» Prompt:
Go over these records and count the lines with the string "check" in them; the count is all that should be returned.

» Records to use:

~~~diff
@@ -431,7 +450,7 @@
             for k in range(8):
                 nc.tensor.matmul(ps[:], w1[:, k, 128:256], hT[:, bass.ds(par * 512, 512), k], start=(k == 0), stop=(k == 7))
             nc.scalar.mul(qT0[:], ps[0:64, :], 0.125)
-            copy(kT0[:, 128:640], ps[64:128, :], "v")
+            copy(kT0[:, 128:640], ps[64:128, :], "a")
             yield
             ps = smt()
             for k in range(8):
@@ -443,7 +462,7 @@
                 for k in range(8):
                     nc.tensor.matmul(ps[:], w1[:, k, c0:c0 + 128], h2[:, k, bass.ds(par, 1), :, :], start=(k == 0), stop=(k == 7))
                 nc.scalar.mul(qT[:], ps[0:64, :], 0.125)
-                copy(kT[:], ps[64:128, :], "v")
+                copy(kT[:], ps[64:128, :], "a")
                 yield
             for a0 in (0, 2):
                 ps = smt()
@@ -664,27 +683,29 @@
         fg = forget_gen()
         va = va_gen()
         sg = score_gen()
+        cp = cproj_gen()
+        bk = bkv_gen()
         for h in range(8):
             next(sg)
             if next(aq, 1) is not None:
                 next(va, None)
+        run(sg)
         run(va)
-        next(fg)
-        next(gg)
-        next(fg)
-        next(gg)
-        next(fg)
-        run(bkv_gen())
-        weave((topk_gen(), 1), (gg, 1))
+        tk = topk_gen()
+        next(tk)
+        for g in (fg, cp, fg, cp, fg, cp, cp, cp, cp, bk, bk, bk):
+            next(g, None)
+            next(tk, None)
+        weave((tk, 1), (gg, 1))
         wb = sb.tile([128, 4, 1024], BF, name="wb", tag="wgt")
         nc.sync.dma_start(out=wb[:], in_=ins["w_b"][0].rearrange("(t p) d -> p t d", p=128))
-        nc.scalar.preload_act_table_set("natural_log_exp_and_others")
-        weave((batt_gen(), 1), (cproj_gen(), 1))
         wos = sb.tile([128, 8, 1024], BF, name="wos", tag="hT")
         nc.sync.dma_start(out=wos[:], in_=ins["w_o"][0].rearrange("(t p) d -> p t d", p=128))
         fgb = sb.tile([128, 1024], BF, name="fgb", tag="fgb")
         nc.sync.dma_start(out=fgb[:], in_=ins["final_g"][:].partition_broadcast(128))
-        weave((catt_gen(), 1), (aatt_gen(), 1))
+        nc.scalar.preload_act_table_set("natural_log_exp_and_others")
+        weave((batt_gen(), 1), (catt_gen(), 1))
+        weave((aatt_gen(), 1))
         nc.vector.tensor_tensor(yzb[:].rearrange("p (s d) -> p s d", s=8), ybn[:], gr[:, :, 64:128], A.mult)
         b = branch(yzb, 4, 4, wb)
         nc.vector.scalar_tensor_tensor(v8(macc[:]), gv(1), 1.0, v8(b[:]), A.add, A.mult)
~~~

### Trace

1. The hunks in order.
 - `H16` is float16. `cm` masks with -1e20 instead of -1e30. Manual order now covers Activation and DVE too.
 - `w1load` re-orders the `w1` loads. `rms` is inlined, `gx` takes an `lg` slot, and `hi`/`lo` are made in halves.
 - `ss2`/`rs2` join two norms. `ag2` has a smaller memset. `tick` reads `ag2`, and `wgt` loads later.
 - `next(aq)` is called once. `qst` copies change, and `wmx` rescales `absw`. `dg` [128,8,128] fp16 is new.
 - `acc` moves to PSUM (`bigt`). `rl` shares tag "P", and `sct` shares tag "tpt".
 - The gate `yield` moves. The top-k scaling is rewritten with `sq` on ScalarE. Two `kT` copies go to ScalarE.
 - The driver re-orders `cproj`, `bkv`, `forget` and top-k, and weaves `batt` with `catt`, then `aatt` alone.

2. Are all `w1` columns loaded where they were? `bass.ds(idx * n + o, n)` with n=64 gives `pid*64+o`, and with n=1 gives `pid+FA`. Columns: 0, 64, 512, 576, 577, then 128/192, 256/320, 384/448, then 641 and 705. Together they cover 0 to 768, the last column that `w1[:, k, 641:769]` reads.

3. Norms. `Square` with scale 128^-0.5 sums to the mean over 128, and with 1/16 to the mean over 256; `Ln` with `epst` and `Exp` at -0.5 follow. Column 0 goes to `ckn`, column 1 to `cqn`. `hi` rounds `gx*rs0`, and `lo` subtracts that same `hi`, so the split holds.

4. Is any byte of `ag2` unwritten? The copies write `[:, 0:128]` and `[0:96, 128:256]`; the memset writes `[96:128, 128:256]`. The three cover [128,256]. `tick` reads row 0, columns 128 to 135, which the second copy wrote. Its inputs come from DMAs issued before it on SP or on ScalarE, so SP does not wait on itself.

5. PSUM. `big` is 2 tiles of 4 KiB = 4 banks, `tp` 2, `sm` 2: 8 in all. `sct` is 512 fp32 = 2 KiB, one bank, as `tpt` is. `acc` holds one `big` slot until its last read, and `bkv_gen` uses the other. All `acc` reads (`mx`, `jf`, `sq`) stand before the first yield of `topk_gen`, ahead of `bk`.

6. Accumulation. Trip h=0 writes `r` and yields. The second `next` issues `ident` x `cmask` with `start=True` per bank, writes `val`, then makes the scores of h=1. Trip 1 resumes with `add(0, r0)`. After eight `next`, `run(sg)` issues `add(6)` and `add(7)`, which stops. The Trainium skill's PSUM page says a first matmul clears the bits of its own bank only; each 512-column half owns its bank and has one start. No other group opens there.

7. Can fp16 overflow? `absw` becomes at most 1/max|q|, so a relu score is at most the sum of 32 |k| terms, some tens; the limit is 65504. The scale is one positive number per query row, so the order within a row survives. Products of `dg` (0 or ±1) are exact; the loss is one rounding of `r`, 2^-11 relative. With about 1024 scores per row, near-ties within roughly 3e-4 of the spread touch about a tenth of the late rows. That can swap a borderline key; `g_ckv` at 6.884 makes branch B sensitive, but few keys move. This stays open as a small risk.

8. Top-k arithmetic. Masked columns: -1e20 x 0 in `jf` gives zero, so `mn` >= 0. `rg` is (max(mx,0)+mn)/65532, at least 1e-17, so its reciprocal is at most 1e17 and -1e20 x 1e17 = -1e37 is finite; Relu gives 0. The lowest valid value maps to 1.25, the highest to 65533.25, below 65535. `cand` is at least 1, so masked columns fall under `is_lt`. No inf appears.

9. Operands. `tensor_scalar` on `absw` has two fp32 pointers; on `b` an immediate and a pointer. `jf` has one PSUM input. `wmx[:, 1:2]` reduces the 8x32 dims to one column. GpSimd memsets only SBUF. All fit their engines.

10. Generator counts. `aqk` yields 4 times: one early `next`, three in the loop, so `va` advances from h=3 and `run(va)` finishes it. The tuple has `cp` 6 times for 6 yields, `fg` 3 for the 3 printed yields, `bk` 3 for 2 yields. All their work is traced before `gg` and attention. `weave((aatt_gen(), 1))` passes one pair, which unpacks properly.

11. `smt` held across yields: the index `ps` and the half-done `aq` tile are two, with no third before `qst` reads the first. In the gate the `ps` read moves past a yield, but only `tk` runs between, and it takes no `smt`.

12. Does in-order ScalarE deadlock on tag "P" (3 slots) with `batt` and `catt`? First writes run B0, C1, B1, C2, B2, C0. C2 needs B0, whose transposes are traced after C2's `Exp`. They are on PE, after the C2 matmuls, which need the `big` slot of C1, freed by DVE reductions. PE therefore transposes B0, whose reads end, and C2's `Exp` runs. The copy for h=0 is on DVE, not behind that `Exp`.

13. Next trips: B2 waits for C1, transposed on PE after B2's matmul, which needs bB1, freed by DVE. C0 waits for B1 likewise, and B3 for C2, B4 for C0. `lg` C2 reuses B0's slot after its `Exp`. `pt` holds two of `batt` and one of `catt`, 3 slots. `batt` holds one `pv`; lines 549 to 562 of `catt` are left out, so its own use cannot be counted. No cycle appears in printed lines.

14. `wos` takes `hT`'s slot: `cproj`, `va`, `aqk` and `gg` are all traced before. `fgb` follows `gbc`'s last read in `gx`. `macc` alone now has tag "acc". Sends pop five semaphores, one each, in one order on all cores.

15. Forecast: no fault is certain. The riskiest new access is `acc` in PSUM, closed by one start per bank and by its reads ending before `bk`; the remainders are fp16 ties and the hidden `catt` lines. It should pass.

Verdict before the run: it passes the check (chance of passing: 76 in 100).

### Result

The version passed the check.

» Exercise answer:
2